### What the exercise asks
Look through the material below. Copy every line with the string "waited" in it.
□ □ □ □ □ □ □
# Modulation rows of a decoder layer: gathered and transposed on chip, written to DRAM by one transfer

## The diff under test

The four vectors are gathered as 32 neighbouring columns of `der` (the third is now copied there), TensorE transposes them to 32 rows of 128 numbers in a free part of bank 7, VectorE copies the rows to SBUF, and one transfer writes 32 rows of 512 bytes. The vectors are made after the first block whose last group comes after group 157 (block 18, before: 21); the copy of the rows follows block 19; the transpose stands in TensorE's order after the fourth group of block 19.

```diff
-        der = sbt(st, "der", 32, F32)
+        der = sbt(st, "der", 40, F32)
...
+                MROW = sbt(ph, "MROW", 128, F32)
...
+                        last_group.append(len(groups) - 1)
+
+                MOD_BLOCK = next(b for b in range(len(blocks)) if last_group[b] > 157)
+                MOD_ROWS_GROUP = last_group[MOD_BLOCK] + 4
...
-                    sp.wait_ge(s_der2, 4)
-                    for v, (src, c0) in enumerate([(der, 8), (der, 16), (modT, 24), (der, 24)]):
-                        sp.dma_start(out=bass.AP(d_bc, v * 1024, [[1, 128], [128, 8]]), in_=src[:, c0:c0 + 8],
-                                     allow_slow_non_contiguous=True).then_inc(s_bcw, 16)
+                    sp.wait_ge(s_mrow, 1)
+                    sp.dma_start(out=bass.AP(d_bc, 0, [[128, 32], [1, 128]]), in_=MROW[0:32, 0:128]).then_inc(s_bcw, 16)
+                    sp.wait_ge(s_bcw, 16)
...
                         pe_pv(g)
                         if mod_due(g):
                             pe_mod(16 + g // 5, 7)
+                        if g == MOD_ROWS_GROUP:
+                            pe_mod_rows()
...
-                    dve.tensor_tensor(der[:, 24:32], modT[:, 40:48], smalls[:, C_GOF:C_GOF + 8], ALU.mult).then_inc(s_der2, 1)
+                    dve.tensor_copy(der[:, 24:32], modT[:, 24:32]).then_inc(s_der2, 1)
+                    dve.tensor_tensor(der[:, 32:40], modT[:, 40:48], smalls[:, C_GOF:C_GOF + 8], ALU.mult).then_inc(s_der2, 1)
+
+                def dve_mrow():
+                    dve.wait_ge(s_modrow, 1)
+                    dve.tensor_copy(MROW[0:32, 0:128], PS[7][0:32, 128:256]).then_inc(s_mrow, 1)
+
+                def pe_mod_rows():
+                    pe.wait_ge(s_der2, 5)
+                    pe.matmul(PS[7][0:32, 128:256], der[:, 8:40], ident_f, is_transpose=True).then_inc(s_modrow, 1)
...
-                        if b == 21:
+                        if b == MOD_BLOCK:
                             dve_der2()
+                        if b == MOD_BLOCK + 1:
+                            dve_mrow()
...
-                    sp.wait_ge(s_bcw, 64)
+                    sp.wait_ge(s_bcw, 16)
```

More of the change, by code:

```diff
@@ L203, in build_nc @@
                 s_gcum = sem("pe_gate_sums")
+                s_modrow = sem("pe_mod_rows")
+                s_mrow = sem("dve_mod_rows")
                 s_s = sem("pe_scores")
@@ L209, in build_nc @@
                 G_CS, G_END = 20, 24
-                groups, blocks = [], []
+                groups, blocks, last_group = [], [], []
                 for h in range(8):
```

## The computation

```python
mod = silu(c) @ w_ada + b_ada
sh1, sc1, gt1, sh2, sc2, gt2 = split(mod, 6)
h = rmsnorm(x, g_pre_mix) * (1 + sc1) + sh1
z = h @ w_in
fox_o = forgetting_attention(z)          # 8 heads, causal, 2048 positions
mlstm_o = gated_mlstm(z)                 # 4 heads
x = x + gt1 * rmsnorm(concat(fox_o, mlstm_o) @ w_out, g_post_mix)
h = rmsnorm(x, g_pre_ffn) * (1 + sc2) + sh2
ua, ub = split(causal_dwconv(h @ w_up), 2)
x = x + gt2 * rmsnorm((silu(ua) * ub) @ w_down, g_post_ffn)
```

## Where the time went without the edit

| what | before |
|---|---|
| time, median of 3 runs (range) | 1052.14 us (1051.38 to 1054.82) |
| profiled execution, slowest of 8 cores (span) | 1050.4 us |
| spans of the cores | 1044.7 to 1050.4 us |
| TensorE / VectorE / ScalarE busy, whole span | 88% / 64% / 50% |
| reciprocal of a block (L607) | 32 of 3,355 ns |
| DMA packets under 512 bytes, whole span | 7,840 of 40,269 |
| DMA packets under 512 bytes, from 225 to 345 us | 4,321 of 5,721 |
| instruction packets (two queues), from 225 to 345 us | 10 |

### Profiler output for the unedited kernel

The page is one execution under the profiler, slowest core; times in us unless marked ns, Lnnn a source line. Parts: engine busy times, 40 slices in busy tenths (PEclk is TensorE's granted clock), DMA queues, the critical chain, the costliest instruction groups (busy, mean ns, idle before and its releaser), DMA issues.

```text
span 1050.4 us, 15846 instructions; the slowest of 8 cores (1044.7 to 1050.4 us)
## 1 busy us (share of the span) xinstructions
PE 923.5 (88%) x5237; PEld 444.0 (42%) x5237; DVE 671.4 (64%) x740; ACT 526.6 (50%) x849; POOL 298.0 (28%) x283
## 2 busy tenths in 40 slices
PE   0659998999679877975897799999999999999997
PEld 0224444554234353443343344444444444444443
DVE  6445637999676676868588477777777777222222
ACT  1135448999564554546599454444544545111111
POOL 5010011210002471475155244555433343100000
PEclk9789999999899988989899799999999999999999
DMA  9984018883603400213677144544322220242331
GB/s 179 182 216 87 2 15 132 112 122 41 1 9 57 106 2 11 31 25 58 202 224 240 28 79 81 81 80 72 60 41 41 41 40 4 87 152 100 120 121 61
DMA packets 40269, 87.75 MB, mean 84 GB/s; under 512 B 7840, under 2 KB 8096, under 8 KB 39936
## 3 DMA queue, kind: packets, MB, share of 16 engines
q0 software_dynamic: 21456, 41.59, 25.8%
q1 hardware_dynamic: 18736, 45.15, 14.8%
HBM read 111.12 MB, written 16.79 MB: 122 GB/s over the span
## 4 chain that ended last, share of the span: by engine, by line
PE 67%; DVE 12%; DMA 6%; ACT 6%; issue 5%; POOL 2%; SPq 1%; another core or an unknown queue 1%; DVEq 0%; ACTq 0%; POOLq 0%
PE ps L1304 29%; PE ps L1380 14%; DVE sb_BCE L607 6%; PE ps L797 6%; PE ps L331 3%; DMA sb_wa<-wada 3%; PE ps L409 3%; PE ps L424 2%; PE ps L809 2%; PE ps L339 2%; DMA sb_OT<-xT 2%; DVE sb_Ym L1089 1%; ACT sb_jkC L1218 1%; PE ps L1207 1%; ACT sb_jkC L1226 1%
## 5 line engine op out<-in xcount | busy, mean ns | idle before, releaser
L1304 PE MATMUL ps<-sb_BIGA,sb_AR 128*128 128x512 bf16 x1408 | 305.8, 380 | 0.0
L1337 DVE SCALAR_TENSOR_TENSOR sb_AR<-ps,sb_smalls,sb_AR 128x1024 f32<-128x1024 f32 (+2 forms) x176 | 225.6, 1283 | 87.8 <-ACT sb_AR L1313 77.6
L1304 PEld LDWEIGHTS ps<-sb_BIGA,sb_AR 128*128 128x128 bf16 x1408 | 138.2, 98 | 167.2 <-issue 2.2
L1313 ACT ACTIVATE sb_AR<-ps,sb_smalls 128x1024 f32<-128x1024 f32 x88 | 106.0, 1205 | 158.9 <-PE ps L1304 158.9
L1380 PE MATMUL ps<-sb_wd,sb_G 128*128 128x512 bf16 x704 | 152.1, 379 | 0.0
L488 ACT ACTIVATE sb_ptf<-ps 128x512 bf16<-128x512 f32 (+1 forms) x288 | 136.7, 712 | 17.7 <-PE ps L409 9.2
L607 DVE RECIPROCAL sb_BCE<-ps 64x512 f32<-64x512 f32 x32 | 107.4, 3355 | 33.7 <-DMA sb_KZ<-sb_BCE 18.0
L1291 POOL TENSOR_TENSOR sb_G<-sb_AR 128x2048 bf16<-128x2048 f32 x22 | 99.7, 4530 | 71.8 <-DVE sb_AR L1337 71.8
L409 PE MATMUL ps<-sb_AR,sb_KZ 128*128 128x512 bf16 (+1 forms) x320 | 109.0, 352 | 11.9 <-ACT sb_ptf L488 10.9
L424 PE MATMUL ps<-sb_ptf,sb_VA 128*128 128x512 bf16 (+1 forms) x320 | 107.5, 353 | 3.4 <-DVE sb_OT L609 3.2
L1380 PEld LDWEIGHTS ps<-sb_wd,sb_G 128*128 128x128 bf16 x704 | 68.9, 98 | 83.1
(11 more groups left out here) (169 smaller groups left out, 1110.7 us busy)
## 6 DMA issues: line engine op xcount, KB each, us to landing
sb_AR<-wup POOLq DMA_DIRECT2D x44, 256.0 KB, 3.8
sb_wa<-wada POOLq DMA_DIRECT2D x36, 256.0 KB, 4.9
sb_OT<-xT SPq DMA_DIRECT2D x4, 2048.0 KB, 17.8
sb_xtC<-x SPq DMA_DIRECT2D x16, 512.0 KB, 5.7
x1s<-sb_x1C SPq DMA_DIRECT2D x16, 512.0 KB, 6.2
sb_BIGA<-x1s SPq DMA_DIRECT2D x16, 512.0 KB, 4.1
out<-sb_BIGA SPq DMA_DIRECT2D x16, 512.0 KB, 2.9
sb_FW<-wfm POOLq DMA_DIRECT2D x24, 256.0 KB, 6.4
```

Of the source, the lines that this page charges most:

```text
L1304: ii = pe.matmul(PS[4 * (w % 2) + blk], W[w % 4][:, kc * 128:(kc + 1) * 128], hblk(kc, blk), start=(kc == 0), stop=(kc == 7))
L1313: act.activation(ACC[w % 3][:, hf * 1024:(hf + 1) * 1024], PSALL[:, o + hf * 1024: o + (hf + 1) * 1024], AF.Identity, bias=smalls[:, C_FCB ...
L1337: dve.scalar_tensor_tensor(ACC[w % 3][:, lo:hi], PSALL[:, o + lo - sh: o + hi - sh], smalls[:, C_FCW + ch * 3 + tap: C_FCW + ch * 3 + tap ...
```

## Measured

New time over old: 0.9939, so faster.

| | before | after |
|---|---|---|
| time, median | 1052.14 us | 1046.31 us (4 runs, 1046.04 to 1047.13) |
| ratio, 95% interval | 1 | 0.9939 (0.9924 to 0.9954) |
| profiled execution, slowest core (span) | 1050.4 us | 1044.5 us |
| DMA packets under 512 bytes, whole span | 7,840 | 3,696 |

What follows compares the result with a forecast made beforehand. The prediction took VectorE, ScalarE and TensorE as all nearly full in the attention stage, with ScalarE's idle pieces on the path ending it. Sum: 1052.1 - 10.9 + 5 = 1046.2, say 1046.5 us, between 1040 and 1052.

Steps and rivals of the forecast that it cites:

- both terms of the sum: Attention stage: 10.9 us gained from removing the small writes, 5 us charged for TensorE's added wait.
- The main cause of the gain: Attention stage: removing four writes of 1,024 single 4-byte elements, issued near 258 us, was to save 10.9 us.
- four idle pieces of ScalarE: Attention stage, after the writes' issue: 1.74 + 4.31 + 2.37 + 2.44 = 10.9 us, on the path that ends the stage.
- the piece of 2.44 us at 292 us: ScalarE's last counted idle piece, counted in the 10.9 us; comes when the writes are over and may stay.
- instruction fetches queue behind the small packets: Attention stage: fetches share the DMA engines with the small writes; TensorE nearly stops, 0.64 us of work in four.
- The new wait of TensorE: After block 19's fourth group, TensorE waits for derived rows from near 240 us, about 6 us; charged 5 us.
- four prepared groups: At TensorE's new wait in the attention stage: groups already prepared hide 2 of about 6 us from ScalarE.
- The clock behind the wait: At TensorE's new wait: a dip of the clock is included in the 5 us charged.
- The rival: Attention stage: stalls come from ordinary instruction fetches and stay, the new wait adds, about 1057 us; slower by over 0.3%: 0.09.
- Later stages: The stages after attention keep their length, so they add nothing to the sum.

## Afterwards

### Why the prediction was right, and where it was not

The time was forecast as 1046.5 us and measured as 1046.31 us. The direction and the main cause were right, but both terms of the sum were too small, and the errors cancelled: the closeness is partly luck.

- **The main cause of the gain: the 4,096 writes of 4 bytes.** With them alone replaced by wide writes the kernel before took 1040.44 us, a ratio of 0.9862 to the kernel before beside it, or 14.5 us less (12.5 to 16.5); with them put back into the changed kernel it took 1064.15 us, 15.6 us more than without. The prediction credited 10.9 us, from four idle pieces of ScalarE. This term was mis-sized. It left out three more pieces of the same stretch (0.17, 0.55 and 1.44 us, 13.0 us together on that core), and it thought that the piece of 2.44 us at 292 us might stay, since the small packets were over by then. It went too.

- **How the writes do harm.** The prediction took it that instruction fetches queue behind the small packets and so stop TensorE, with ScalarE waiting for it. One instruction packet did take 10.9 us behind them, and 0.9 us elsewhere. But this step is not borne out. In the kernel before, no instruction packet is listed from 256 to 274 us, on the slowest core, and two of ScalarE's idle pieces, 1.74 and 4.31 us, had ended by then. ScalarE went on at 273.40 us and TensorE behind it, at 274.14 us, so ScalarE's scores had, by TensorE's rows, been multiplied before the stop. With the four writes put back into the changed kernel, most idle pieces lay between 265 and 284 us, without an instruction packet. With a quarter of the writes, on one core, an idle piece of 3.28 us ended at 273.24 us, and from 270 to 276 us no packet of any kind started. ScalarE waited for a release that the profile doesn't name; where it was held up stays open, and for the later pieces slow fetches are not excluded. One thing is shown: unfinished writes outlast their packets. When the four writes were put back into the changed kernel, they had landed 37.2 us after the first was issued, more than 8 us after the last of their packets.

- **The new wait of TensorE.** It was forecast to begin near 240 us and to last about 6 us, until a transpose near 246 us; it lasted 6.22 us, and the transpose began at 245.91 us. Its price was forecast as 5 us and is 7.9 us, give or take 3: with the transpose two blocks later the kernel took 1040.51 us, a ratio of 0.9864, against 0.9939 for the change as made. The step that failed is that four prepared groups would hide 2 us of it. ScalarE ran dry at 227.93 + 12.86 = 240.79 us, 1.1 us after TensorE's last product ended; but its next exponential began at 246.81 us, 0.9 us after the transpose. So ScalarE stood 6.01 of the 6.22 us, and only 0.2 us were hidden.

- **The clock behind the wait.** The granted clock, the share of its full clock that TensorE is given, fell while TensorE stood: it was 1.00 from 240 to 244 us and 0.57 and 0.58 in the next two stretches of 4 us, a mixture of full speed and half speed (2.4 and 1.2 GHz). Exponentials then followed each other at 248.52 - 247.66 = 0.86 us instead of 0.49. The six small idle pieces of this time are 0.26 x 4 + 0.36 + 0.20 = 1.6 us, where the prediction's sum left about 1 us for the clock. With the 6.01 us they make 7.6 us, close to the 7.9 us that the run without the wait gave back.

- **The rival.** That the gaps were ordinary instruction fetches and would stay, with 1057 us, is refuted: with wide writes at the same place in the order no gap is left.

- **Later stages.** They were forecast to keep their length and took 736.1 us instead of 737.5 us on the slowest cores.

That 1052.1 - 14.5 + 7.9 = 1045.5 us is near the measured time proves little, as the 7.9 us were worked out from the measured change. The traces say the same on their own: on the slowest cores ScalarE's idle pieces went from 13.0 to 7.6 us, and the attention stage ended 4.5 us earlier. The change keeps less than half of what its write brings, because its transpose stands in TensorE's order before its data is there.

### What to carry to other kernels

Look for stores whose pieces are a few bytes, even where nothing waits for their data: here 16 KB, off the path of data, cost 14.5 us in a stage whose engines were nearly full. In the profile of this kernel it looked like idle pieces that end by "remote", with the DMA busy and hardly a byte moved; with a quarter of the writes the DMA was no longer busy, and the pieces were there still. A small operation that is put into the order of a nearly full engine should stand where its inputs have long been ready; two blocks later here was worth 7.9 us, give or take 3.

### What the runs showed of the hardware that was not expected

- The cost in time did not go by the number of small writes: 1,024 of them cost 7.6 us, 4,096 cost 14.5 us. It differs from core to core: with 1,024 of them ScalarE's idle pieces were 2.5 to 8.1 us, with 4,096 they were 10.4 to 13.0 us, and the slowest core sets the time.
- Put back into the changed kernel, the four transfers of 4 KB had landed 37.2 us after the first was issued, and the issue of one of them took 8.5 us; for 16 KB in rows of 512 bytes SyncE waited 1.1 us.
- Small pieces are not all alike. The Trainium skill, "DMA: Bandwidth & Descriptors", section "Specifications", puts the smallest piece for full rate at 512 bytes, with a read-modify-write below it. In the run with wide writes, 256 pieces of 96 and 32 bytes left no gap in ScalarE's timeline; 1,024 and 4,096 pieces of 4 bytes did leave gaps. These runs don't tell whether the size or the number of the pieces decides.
□ □ □ □ □ □ □
### Response below
- **How the writes do harm.** The prediction took it that instruction fetches queue behind the small packets and so stop TensorE, with ScalarE waiting for it. One instruction packet did take 10.9 us behind them, and 0.9 us elsewhere. But this step is not borne out. In the kernel before, no instruction packet is listed from 256 to 274 us, on the slowest core, and two of ScalarE's idle pieces, 1.74 and 4.31 us, had ended by then. ScalarE went on at 273.40 us and TensorE behind it, at 274.14 us, so ScalarE's scores had, by TensorE's rows, been multiplied before the stop. With the four writes put back into the changed kernel, most idle pieces lay between 265 and 284 us, without an instruction packet. With a quarter of the writes, on one core, an idle piece of 3.28 us ended at 273.24 us, and from 270 to 276 us no packet of any kind started. ScalarE waited for a release that the profile doesn't name; where it was held up stays open, and for the later pieces slow fetches are not excluded. One thing is shown: unfinished writes outlast their packets. When the four writes were put back into the changed kernel, they had landed 37.2 us after the first was issued, more than 8 us after the last of their packets.
- Put back into the changed kernel, the four transfers of 4 KB had landed 37.2 us after the first was issued, and the issue of one of them took 8.5 us; for 16 KB in rows of 512 bytes SyncE waited 1.1 us.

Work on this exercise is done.